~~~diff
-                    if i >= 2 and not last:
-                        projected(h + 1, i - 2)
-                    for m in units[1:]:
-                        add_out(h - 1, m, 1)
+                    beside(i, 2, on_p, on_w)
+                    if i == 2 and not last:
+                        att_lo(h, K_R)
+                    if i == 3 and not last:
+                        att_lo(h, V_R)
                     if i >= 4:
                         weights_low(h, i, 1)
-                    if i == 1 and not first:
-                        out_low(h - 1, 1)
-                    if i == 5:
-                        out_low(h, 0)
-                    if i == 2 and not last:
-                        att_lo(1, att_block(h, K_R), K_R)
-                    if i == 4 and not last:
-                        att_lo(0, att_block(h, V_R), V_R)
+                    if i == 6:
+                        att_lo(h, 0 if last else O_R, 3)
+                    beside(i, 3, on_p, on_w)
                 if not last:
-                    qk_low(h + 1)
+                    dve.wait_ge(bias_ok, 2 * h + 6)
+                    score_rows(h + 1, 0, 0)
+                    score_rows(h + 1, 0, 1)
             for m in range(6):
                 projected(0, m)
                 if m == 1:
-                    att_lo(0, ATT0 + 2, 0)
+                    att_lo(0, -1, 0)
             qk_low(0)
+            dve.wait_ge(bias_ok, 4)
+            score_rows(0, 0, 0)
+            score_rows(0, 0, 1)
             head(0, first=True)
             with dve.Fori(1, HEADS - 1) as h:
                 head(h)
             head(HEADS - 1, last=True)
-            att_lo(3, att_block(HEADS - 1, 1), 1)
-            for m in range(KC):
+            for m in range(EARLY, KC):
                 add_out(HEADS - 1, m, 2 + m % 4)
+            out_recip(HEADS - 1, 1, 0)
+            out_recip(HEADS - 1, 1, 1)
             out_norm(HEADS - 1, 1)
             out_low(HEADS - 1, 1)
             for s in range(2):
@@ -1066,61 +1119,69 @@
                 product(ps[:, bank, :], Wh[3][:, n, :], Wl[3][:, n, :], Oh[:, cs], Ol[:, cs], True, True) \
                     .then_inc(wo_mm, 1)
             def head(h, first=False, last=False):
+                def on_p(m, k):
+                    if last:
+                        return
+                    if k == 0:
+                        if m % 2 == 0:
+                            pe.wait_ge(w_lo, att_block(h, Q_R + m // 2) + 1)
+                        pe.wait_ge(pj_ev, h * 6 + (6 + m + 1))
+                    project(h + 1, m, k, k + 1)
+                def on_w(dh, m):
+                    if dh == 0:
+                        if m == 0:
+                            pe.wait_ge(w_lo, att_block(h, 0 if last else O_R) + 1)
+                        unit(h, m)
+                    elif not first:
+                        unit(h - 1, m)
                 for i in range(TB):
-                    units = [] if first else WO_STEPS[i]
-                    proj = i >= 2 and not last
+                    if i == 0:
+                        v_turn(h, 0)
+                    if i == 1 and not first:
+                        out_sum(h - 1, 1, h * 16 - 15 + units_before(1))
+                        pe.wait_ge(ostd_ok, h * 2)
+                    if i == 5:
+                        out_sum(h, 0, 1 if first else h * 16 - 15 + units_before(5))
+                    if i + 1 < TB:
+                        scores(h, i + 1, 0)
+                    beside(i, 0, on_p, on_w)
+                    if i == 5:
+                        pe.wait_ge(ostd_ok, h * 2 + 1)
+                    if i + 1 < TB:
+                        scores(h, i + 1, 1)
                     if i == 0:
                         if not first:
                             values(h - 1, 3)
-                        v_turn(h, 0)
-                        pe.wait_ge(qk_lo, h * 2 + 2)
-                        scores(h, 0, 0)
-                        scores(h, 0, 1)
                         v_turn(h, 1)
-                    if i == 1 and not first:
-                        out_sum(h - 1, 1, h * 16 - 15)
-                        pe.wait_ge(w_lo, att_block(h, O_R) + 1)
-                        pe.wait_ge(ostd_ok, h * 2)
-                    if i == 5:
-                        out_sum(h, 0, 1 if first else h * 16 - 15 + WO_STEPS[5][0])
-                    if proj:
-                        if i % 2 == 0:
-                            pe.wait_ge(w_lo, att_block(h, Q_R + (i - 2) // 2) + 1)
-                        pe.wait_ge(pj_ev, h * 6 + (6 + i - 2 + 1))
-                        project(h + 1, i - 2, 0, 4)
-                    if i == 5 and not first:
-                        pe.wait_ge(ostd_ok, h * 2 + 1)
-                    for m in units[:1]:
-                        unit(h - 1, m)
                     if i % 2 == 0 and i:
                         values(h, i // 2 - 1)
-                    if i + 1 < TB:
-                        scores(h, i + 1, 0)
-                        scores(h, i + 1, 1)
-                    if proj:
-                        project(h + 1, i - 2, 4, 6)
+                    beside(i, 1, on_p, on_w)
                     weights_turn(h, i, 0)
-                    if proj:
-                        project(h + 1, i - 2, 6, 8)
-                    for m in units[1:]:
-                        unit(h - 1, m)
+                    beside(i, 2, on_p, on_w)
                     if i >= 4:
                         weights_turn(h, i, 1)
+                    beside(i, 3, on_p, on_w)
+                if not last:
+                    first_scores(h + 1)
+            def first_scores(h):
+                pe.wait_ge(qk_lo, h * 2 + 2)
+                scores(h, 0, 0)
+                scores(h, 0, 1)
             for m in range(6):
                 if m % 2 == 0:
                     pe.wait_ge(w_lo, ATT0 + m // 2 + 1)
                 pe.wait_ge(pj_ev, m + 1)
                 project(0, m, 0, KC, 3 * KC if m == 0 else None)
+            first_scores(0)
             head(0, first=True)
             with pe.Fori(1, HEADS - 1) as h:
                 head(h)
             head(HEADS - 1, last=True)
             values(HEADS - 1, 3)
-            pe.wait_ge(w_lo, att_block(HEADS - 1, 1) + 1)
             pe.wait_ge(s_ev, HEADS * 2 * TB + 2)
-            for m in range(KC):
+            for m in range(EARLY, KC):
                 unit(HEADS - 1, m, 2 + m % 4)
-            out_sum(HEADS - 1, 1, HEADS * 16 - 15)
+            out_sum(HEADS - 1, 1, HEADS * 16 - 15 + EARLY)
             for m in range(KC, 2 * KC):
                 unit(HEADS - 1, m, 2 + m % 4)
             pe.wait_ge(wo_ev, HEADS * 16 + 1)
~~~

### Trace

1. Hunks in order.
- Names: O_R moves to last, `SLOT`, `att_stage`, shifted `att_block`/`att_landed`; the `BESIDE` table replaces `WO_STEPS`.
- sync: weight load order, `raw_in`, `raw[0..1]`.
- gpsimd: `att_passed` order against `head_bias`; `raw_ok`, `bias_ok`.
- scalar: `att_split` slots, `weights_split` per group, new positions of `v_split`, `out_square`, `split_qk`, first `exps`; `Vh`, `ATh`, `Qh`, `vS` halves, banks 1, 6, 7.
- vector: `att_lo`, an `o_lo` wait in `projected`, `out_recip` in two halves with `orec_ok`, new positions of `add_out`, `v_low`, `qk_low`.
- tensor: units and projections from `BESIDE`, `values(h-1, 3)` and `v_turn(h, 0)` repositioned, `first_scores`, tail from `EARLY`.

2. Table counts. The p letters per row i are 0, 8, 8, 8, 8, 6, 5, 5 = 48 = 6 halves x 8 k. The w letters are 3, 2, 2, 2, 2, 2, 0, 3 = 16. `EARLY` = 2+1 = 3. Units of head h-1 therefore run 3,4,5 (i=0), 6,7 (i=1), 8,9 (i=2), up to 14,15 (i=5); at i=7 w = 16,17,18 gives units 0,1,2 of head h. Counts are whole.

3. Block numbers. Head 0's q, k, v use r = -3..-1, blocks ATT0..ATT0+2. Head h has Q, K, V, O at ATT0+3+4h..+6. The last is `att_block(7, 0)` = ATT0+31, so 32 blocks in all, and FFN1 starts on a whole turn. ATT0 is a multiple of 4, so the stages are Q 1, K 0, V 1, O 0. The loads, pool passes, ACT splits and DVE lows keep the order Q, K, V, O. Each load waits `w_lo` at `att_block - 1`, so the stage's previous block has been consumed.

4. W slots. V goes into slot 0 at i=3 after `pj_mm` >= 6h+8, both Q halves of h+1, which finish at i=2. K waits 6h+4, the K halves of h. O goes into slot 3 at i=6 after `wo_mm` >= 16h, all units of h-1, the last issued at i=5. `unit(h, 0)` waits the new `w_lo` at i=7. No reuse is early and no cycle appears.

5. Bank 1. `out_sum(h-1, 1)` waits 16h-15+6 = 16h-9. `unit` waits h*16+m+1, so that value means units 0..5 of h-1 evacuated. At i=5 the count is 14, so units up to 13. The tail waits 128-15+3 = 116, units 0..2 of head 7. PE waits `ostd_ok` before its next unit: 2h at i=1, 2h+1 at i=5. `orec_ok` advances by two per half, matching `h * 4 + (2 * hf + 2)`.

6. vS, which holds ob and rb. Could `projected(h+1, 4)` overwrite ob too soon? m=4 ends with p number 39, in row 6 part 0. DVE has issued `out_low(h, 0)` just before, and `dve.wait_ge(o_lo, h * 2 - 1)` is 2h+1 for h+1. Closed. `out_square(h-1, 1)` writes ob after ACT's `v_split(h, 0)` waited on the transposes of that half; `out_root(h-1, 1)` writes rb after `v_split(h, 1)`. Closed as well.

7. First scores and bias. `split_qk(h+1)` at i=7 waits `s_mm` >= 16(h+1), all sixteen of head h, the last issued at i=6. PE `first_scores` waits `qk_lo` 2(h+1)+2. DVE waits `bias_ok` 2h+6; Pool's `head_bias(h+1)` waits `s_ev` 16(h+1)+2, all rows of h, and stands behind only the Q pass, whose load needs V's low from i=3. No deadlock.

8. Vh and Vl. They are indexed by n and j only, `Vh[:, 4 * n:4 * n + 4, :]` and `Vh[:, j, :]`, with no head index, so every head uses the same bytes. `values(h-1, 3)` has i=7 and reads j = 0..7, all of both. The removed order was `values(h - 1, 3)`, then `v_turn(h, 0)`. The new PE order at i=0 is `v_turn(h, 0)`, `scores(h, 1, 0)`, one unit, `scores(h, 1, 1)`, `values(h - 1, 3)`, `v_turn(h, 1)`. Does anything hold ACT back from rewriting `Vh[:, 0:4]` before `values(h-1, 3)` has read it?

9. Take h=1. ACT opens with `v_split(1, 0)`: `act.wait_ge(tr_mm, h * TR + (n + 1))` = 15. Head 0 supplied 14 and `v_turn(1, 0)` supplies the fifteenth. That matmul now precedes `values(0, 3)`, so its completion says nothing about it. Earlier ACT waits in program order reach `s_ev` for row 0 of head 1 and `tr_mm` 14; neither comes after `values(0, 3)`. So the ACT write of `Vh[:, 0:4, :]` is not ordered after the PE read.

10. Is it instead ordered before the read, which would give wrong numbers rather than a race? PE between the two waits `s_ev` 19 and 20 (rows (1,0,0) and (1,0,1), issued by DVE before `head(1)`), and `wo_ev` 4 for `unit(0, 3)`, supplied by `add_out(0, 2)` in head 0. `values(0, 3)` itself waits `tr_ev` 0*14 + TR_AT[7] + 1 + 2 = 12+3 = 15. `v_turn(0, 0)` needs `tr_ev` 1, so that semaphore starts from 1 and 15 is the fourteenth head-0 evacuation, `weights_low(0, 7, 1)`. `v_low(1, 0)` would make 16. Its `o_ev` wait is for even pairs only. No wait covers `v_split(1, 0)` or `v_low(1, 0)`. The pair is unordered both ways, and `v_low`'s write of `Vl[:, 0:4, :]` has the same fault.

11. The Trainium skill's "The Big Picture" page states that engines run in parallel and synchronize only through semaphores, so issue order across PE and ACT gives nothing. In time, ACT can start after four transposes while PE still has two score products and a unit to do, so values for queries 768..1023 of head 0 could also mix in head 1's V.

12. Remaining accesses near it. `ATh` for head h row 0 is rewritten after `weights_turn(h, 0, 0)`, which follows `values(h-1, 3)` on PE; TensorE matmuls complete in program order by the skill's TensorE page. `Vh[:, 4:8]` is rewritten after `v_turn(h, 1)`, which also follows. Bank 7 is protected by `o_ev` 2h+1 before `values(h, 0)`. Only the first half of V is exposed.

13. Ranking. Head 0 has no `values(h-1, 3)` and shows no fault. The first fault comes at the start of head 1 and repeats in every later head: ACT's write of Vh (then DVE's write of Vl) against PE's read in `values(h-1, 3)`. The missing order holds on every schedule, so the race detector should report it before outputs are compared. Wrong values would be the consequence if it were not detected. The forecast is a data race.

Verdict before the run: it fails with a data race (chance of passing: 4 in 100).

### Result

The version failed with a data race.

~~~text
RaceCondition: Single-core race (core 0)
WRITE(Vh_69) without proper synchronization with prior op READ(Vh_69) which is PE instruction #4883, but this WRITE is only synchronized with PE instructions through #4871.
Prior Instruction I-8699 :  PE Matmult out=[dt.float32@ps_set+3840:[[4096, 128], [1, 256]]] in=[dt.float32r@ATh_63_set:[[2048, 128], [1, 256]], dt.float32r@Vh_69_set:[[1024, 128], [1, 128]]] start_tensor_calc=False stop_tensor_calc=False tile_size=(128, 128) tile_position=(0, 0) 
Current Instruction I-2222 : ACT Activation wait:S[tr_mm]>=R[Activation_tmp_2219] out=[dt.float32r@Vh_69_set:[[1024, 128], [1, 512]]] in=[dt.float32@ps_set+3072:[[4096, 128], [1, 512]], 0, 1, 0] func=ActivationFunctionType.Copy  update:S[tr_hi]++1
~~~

***

» Task item:
Every line that includes "load" must be copied from the material above.

» Result of this task:
- sync: weight load order, `raw_in`, `raw[0..1]`.
3. Block numbers. Head 0's q, k, v use r = -3..-1, blocks ATT0..ATT0+2. Head h has Q, K, V, O at ATT0+3+4h..+6. The last is `att_block(7, 0)` = ATT0+31, so 32 blocks in all, and FFN1 starts on a whole turn. ATT0 is a multiple of 4, so the stages are Q 1, K 0, V 1, O 0. The loads, pool passes, ACT splits and DVE lows keep the order Q, K, V, O. Each load waits `w_lo` at `att_block - 1`, so the stage's previous block has been consumed.
7. First scores and bias. `split_qk(h+1)` at i=7 waits `s_mm` >= 16(h+1), all sixteen of head h, the last issued at i=6. PE `first_scores` waits `qk_lo` 2(h+1)+2. DVE waits `bias_ok` 2h+6; Pool's `head_bias(h+1)` waits `s_ev` 16(h+1)+2, all rows of h, and stands behind only the Q pass, whose load needs V's low from i=3. No deadlock.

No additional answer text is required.